Dataset excerpts: Begin
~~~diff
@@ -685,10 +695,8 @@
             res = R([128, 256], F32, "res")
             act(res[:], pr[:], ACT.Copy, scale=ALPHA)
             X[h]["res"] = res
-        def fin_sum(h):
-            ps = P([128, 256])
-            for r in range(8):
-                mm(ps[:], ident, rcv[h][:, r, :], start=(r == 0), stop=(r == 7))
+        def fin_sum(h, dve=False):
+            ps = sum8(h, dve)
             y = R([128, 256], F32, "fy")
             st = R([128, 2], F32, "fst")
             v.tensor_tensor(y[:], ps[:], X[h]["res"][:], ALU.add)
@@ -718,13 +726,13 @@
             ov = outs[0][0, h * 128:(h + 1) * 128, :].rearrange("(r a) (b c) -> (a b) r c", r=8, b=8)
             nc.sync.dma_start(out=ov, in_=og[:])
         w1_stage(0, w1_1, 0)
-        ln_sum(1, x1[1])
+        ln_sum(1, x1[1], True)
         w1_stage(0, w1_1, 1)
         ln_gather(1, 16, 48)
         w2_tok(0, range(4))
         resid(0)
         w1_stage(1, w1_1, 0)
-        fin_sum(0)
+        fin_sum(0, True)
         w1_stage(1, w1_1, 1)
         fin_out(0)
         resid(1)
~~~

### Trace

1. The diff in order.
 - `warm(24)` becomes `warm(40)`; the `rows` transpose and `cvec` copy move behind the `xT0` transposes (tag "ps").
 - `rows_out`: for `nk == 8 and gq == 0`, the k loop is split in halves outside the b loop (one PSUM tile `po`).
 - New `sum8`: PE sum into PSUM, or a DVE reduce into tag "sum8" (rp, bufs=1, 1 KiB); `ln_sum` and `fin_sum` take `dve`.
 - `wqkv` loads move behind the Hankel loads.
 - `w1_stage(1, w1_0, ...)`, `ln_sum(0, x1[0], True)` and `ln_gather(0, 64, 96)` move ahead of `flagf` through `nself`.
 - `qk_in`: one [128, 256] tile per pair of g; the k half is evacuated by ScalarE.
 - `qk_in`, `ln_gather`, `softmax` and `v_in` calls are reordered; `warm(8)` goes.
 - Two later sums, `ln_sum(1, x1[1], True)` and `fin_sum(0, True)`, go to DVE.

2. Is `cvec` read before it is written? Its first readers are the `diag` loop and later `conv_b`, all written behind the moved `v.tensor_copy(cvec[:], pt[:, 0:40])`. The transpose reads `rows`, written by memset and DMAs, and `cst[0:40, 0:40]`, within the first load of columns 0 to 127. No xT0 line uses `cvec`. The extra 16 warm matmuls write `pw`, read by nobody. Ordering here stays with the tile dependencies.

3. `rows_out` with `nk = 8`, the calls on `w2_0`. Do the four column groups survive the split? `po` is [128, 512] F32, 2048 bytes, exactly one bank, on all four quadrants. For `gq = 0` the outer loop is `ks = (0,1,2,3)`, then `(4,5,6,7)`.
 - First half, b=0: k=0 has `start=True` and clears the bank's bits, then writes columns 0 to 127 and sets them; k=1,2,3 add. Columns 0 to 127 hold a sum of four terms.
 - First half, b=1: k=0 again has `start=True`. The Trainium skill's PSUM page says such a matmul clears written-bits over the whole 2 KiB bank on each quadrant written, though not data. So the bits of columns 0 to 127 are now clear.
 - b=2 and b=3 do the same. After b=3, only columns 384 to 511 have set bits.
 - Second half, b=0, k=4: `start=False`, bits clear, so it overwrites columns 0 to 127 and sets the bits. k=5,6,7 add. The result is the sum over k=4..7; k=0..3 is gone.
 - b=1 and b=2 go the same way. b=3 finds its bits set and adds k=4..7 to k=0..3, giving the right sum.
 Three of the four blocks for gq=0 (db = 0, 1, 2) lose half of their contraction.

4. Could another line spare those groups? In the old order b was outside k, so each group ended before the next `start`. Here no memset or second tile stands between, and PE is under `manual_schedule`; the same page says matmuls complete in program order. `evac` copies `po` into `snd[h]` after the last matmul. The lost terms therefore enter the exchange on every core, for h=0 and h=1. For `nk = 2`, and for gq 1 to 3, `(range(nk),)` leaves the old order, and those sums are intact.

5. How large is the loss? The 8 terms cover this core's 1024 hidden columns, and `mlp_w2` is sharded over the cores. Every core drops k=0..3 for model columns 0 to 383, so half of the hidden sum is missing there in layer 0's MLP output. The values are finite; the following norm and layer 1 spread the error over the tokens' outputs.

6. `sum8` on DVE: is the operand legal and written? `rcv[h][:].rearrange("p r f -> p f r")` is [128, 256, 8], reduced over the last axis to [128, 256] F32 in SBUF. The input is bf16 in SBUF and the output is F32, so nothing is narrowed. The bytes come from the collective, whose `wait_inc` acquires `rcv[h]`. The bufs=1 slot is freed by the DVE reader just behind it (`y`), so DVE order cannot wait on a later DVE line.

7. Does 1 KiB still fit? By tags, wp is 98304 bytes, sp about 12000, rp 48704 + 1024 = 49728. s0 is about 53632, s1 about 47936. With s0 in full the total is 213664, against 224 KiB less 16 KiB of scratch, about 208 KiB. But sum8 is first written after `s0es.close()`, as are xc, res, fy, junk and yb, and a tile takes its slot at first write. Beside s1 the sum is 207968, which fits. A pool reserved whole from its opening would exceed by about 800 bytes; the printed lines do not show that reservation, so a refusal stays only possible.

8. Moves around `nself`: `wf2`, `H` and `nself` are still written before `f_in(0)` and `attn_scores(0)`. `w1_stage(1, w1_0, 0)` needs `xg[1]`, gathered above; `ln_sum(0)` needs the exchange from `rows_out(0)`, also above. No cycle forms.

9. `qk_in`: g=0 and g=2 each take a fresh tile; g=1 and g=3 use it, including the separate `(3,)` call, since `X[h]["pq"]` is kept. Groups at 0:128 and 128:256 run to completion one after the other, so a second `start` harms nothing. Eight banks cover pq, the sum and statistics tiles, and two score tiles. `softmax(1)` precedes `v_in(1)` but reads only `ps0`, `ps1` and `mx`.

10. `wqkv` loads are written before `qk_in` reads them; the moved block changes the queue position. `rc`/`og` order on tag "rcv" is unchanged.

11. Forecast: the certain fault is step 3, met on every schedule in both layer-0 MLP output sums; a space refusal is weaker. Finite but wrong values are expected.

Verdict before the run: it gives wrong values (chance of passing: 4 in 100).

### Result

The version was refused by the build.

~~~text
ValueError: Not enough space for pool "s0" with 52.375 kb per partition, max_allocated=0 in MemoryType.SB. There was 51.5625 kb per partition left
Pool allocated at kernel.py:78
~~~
Dataset excerpts: End
[What the task asks]: Exactly as written, please reproduce the lines from the first line of the data to the line containing "- Two later", inclusive, and nothing else.

[Reply]:
~~~diff
@@ -685,10 +695,8 @@
             res = R([128, 256], F32, "res")
             act(res[:], pr[:], ACT.Copy, scale=ALPHA)
             X[h]["res"] = res
-        def fin_sum(h):
-            ps = P([128, 256])
-            for r in range(8):
-                mm(ps[:], ident, rcv[h][:, r, :], start=(r == 0), stop=(r == 7))
+        def fin_sum(h, dve=False):
+            ps = sum8(h, dve)
             y = R([128, 256], F32, "fy")
             st = R([128, 2], F32, "fst")
             v.tensor_tensor(y[:], ps[:], X[h]["res"][:], ALU.add)
@@ -718,13 +726,13 @@
             ov = outs[0][0, h * 128:(h + 1) * 128, :].rearrange("(r a) (b c) -> (a b) r c", r=8, b=8)
             nc.sync.dma_start(out=ov, in_=og[:])
         w1_stage(0, w1_1, 0)
-        ln_sum(1, x1[1])
+        ln_sum(1, x1[1], True)
         w1_stage(0, w1_1, 1)
         ln_gather(1, 16, 48)
         w2_tok(0, range(4))
         resid(0)
         w1_stage(1, w1_1, 0)
-        fin_sum(0)
+        fin_sum(0, True)
         w1_stage(1, w1_1, 1)
         fin_out(0)
         resid(1)
~~~

### Trace

1. The diff in order.
 - `warm(24)` becomes `warm(40)`; the `rows` transpose and `cvec` copy move behind the `xT0` transposes (tag "ps").
 - `rows_out`: for `nk == 8 and gq == 0`, the k loop is split in halves outside the b loop (one PSUM tile `po`).
 - New `sum8`: PE sum into PSUM, or a DVE reduce into tag "sum8" (rp, bufs=1, 1 KiB); `ln_sum` and `fin_sum` take `dve`.
 - `wqkv` loads move behind the Hankel loads.
 - `w1_stage(1, w1_0, ...)`, `ln_sum(0, x1[0], True)` and `ln_gather(0, 64, 96)` move ahead of `flagf` through `nself`.
 - `qk_in`: one [128, 256] tile per pair of g; the k half is evacuated by ScalarE.
 - `qk_in`, `ln_gather`, `softmax` and `v_in` calls are reordered; `warm(8)` goes.
 - Two later sums, `ln_sum(1, x1[1], True)` and `fin_sum(0, True)`, go to DVE.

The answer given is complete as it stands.